→ **WHAT YOU HAVE TO DO**
Quote the entries below from the line with "EVEN_MIX, D_MODEL), f32)" through the line with "hn = rms_norm(h, norm_g[layer])", both ends included, and only those lines.

→ **DATASET ENTRIES**
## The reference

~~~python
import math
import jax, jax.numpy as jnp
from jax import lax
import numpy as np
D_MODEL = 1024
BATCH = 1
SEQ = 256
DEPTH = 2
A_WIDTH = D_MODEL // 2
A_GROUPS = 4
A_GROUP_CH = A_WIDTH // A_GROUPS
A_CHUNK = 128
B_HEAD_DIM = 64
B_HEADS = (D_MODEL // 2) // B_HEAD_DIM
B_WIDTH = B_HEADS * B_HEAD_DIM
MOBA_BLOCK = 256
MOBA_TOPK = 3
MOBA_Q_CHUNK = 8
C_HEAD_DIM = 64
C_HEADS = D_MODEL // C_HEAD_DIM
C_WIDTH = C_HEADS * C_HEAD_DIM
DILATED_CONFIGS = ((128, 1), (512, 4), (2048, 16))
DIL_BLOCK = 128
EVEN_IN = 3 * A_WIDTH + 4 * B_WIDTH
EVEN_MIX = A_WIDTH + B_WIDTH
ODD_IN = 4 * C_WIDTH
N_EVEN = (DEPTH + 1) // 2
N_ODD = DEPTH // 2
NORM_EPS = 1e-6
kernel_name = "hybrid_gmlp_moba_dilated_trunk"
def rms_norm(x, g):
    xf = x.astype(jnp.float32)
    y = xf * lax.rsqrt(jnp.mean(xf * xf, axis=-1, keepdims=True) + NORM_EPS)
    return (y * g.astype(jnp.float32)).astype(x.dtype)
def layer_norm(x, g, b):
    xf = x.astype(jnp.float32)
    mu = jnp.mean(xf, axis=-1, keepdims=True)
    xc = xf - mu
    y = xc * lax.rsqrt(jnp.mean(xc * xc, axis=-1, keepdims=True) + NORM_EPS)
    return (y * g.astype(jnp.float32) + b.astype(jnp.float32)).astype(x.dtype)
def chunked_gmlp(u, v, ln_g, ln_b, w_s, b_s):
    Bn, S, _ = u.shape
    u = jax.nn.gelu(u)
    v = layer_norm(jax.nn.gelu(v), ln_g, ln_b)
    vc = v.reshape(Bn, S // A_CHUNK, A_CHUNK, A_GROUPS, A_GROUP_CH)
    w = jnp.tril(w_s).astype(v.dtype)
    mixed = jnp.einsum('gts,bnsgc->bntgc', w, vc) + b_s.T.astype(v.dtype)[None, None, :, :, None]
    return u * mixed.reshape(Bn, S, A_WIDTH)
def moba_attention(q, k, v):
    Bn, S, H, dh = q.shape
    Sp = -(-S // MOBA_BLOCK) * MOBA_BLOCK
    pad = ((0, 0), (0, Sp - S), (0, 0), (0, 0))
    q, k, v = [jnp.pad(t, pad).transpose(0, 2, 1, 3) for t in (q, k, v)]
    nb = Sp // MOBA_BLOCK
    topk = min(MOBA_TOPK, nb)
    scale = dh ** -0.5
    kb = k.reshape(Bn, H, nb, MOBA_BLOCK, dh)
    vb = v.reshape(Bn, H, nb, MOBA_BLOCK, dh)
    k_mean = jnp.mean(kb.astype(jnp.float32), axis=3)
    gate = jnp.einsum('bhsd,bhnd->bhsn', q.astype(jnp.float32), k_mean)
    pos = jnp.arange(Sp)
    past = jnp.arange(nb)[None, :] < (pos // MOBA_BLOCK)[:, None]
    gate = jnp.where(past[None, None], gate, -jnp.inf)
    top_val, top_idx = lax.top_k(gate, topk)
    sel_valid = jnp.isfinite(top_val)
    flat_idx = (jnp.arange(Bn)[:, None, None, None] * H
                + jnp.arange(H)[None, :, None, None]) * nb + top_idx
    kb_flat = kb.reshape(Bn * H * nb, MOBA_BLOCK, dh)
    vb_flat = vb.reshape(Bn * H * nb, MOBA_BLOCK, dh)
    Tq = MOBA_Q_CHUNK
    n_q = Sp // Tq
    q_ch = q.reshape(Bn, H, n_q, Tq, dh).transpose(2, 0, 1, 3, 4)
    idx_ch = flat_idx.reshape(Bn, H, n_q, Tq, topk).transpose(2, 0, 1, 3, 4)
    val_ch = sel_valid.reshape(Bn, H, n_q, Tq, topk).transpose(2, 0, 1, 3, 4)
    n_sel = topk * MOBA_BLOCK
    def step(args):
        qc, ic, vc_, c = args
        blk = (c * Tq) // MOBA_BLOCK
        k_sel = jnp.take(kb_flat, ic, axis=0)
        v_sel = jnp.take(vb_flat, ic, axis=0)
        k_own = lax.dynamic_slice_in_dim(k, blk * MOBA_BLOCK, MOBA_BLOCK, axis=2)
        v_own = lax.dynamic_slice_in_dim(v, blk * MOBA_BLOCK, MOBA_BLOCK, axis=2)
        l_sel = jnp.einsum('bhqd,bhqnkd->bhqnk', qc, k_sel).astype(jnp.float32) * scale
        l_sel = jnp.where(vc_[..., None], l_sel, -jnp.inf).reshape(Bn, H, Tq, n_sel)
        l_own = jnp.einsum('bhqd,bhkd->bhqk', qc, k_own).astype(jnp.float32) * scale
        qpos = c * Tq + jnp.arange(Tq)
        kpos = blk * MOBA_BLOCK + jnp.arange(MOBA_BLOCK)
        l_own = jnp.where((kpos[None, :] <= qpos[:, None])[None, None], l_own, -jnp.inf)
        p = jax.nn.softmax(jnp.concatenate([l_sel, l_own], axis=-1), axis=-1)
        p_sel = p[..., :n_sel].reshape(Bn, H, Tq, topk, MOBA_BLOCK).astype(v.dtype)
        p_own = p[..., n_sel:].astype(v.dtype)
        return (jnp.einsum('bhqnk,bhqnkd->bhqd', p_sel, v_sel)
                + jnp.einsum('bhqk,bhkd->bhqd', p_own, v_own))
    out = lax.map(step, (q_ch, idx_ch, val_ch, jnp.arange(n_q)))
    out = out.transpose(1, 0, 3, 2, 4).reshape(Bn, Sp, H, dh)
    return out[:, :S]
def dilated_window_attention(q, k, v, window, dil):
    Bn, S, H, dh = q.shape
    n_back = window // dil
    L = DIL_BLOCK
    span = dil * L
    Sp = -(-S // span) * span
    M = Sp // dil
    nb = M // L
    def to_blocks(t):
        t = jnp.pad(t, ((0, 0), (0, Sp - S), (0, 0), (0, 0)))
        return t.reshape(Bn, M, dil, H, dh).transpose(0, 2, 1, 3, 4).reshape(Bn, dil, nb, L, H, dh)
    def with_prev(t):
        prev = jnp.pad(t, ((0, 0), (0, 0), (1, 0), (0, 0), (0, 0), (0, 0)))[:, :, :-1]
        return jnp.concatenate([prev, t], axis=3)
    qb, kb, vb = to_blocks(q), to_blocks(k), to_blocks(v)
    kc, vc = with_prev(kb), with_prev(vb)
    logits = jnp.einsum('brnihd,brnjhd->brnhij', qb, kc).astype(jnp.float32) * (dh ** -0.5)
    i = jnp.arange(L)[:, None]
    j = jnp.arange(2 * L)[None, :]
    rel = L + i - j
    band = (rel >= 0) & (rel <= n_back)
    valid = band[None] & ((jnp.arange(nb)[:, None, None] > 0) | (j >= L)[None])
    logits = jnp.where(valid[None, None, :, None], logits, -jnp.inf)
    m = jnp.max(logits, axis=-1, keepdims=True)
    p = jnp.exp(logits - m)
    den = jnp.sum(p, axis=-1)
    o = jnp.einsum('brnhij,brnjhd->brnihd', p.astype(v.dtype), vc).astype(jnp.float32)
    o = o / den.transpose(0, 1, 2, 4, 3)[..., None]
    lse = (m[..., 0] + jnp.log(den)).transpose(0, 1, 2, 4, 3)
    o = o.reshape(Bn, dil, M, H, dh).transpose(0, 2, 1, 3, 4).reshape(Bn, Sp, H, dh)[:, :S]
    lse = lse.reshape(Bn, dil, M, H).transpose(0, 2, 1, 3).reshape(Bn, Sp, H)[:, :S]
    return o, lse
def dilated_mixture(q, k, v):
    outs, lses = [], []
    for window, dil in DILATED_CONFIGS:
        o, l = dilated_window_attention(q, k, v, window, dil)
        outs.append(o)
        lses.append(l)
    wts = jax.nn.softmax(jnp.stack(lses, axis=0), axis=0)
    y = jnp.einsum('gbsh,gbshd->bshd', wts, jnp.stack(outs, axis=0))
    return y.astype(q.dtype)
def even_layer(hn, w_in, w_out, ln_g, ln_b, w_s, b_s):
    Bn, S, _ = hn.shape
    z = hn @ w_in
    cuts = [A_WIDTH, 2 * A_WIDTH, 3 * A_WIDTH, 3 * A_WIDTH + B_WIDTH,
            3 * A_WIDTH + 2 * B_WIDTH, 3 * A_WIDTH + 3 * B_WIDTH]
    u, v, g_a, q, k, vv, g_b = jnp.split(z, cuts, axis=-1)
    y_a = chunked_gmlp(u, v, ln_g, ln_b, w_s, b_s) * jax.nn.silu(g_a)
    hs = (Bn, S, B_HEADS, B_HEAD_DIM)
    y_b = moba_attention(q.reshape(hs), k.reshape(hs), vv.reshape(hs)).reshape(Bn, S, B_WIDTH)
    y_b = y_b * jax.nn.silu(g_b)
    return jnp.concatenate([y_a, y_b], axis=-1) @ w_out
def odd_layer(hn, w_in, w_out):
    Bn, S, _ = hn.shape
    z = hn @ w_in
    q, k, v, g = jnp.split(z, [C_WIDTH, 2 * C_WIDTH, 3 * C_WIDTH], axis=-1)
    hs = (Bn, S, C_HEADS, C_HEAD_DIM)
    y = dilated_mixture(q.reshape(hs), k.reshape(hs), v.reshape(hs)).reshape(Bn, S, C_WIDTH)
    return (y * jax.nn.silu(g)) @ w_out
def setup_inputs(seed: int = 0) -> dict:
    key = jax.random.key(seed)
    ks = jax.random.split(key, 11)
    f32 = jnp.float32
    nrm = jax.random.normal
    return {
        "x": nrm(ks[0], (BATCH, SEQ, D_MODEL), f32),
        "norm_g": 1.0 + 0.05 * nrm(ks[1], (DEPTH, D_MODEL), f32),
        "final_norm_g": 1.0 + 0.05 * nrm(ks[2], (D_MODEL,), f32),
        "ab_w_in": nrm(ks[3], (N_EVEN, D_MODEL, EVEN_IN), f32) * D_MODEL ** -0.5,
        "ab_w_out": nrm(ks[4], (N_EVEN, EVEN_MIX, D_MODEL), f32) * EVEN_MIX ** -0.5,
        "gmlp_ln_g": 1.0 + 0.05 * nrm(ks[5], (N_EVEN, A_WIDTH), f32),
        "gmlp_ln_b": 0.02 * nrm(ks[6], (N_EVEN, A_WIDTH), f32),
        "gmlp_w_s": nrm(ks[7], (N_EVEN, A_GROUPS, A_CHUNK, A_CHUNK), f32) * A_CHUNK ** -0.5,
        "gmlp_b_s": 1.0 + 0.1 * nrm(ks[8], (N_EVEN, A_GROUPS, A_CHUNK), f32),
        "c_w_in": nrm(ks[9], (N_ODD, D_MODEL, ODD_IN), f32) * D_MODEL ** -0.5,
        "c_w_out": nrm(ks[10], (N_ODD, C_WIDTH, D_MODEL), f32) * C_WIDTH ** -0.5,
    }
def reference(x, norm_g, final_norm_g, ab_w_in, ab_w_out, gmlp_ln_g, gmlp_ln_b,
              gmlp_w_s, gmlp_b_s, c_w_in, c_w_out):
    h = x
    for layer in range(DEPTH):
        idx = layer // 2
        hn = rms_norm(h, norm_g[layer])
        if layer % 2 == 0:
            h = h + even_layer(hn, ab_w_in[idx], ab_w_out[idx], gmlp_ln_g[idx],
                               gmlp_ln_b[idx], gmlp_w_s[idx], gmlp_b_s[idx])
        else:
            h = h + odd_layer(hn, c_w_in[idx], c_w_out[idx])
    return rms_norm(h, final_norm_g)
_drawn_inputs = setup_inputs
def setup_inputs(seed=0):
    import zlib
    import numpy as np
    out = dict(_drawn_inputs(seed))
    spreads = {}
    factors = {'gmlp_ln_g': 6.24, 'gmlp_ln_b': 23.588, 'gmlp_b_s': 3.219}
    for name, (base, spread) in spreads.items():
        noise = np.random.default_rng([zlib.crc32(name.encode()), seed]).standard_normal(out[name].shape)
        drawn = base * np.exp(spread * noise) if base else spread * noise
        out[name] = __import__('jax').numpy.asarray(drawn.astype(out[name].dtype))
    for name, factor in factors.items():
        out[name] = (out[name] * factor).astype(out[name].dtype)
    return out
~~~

→ **WRITTEN SOLUTION**
        "ab_w_out": nrm(ks[4], (N_EVEN, EVEN_MIX, D_MODEL), f32) * EVEN_MIX ** -0.5,
        "gmlp_ln_g": 1.0 + 0.05 * nrm(ks[5], (N_EVEN, A_WIDTH), f32),
        "gmlp_ln_b": 0.02 * nrm(ks[6], (N_EVEN, A_WIDTH), f32),
        "gmlp_w_s": nrm(ks[7], (N_EVEN, A_GROUPS, A_CHUNK, A_CHUNK), f32) * A_CHUNK ** -0.5,
        "gmlp_b_s": 1.0 + 0.1 * nrm(ks[8], (N_EVEN, A_GROUPS, A_CHUNK), f32),
        "c_w_in": nrm(ks[9], (N_ODD, D_MODEL, ODD_IN), f32) * D_MODEL ** -0.5,
        "c_w_out": nrm(ks[10], (N_ODD, C_WIDTH, D_MODEL), f32) * C_WIDTH ** -0.5,
    }
def reference(x, norm_g, final_norm_g, ab_w_in, ab_w_out, gmlp_ln_g, gmlp_ln_b,
              gmlp_w_s, gmlp_b_s, c_w_in, c_w_out):
    h = x
    for layer in range(DEPTH):
        idx = layer // 2
        hn = rms_norm(h, norm_g[layer])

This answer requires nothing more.